- _Work order_
The word to find is "factors". Copy each line of the material that contains it.

- _Given data_
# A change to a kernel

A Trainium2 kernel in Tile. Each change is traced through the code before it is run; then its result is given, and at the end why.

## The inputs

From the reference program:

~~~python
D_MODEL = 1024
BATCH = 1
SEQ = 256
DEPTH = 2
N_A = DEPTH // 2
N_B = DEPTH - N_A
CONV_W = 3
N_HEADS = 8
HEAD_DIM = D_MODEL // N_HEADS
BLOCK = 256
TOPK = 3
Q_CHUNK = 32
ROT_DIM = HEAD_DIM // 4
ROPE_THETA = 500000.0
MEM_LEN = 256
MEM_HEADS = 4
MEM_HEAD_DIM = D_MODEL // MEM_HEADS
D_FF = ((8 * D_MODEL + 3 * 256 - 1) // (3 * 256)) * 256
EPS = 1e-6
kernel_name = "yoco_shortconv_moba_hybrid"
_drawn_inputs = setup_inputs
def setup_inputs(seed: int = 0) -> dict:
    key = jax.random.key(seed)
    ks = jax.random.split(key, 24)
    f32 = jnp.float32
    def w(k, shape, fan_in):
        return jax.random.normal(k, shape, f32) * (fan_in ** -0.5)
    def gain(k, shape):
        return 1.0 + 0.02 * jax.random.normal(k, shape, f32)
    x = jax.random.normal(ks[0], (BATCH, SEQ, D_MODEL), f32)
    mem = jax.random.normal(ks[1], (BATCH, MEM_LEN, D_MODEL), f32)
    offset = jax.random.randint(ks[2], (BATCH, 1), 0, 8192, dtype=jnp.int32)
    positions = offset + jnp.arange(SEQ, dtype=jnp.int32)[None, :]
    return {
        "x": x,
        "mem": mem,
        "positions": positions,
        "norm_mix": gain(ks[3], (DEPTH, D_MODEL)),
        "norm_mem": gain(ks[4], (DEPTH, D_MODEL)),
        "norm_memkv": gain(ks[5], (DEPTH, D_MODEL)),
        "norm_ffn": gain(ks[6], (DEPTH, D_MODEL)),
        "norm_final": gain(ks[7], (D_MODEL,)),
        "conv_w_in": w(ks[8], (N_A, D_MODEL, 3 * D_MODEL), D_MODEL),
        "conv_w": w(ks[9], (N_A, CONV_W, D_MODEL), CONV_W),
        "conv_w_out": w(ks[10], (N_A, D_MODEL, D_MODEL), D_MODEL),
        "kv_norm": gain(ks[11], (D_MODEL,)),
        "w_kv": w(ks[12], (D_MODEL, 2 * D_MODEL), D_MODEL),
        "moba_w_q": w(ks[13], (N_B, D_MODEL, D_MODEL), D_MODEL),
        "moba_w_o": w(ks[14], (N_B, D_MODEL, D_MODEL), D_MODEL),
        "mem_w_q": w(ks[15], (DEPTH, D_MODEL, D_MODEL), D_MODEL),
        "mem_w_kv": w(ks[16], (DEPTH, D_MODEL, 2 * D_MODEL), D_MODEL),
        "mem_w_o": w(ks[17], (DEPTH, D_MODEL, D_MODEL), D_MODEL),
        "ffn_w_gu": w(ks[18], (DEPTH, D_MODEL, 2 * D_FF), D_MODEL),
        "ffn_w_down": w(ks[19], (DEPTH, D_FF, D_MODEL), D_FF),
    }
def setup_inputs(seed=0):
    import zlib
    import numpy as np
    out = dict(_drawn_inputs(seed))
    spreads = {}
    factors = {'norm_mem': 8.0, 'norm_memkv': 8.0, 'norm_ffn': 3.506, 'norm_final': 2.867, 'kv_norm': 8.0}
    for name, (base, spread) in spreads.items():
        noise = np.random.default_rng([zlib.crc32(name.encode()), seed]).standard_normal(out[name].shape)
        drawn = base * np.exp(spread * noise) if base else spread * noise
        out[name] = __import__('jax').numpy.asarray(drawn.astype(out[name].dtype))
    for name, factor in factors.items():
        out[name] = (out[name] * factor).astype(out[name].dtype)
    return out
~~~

- _Written response_
    factors = {'norm_mem': 8.0, 'norm_memkv': 8.0, 'norm_ffn': 3.506, 'norm_final': 2.867, 'kv_norm': 8.0}
    for name, factor in factors.items():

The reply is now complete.